- **EXERCISE DETAILS**: Pull every line holding the word "check" from the data below and copy it.

- **RECORDS TO PROCESS**:
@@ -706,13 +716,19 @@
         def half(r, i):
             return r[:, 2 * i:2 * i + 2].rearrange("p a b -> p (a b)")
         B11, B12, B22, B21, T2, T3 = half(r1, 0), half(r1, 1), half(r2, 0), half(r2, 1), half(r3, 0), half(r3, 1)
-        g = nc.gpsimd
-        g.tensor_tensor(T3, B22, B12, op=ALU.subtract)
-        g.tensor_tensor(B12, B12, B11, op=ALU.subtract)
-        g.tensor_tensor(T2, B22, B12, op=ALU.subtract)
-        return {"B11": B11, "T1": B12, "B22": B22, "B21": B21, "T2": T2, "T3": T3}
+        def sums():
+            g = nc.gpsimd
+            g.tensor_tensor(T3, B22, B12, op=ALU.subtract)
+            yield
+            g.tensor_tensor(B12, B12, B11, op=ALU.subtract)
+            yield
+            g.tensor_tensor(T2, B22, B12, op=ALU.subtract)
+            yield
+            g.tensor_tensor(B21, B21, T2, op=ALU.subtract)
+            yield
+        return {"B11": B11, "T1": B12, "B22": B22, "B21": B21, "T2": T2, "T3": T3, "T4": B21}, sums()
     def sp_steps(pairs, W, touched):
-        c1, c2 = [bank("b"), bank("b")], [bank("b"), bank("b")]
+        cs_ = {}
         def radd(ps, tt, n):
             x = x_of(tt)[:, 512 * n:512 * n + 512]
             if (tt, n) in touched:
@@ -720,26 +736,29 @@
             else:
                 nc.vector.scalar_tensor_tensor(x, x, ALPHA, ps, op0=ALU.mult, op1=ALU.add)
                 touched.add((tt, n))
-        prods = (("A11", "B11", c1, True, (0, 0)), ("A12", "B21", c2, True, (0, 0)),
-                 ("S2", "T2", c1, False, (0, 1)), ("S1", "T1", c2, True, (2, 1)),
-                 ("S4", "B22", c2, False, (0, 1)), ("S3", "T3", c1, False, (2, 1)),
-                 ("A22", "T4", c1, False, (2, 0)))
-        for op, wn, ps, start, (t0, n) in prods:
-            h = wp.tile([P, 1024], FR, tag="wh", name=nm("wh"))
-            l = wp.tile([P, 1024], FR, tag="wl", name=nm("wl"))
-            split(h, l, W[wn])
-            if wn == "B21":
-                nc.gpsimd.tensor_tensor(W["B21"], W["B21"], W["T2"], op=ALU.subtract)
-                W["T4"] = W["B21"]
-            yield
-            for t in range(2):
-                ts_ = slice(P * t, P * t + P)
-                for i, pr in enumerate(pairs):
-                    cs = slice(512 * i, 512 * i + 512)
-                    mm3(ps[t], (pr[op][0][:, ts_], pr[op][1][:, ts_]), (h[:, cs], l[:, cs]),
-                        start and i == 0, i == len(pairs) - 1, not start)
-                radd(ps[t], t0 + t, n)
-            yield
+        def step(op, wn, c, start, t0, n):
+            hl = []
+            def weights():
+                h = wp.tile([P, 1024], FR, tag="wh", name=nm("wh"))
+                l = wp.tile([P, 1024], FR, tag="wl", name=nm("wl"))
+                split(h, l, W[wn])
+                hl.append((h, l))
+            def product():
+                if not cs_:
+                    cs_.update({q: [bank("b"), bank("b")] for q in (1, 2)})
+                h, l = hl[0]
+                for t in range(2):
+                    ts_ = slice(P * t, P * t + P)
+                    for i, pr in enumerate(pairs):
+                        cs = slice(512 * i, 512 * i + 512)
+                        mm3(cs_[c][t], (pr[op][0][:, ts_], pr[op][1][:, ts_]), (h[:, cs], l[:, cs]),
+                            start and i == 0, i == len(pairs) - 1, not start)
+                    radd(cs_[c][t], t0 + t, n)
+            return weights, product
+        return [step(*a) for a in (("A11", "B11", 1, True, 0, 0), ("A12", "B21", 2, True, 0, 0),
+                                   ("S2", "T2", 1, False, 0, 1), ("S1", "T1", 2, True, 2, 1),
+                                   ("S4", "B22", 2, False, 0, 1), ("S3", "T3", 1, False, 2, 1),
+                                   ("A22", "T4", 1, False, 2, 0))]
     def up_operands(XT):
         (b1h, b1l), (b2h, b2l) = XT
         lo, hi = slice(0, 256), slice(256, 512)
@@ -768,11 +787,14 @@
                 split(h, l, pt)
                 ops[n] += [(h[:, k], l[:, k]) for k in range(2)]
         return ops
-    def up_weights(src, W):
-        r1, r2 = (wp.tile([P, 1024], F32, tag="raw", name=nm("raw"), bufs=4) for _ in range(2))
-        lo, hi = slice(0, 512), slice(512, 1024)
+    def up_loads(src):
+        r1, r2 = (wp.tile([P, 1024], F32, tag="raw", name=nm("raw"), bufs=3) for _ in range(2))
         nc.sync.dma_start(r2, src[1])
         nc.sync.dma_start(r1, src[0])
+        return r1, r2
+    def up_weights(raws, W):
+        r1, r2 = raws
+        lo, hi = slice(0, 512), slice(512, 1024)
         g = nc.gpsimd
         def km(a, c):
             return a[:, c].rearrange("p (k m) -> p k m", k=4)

...

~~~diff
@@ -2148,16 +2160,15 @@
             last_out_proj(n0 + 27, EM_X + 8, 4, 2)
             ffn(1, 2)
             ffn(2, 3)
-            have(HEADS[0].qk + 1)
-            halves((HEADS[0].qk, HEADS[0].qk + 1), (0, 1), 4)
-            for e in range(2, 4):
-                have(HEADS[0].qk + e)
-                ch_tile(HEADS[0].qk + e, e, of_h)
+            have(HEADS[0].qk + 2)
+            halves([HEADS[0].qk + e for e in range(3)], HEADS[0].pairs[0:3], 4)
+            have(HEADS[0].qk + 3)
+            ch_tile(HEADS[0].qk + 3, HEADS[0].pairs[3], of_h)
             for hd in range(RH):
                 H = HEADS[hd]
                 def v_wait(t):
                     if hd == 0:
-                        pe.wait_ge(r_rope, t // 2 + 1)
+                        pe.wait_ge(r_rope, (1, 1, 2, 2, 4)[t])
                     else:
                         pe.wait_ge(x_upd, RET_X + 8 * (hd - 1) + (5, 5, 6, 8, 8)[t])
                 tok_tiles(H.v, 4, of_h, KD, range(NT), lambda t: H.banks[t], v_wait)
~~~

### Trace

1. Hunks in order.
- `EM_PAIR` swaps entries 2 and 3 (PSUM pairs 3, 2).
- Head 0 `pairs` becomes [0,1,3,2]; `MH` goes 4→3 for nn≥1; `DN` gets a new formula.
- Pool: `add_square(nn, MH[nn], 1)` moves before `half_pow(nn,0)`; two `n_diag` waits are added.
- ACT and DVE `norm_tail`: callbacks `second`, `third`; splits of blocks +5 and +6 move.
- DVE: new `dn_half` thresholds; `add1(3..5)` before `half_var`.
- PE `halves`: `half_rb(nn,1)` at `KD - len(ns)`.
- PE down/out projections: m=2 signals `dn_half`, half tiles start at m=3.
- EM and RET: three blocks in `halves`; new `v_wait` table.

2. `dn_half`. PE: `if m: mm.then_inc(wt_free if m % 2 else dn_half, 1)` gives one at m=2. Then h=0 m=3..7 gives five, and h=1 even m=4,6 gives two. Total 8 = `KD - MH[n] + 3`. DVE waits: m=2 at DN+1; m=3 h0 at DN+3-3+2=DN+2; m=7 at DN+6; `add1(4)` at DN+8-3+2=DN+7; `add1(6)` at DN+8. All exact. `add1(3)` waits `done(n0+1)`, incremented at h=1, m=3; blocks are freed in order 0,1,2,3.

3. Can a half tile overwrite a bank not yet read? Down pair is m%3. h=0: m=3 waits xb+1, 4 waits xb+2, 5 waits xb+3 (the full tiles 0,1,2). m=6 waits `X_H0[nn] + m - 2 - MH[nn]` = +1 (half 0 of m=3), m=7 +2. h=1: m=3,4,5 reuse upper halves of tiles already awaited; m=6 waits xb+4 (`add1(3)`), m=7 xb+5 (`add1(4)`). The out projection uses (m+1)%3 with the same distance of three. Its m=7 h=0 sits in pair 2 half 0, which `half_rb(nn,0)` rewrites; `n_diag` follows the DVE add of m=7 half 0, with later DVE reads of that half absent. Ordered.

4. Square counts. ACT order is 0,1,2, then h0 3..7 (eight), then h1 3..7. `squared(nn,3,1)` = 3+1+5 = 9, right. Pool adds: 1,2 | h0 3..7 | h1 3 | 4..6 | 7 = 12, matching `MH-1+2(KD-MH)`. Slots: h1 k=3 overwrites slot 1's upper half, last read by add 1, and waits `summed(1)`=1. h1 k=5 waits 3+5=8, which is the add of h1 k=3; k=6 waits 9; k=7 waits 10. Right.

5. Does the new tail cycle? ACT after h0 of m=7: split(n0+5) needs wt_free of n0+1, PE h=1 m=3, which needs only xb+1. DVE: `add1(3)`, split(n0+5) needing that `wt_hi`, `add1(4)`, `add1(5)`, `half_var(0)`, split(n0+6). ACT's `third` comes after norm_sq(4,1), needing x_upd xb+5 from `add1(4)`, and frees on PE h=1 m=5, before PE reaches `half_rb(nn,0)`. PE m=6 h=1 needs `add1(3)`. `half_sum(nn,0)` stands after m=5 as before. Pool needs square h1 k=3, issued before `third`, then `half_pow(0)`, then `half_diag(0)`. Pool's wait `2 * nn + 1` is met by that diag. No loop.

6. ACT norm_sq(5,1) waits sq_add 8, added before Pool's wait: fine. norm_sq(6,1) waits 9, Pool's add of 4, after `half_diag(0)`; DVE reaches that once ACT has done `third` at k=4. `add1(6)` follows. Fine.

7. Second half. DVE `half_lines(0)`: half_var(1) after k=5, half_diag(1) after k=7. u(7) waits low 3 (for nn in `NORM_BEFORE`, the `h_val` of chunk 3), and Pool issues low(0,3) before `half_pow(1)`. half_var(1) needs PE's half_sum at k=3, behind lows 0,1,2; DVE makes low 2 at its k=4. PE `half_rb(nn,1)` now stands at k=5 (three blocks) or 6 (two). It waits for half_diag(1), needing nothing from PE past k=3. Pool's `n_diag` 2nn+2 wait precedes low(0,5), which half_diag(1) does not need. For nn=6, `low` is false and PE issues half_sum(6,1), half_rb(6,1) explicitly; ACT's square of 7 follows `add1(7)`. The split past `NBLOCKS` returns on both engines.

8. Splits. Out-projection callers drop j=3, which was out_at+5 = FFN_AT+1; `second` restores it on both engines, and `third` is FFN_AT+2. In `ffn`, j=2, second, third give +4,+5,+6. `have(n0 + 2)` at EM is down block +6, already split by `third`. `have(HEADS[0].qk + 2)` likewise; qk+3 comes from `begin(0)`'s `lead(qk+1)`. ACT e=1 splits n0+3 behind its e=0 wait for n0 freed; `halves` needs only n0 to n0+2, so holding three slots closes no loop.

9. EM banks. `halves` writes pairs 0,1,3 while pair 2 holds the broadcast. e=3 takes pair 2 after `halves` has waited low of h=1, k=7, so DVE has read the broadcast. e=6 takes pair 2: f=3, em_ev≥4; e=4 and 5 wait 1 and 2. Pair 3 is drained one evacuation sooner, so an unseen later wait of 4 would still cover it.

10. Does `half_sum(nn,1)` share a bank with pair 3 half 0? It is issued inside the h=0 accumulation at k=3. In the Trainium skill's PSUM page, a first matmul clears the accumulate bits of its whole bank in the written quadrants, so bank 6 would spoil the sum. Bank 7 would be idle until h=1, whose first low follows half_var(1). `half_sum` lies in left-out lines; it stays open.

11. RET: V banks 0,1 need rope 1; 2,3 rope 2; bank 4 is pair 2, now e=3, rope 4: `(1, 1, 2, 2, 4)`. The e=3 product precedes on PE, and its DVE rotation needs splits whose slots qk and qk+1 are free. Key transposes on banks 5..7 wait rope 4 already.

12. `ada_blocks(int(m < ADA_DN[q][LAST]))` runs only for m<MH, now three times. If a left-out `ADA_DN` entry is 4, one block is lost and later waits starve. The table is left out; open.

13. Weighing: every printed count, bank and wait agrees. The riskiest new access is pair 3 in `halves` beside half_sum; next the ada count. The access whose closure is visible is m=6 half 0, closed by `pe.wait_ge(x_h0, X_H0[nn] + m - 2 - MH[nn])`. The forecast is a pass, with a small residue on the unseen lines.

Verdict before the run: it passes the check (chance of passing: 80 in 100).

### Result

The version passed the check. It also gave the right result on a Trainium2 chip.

- **FINAL ANSWER**:
Verdict before the run: it passes the check (chance of passing: 80 in 100).
The version passed the check. It also gave the right result on a Trainium2 chip.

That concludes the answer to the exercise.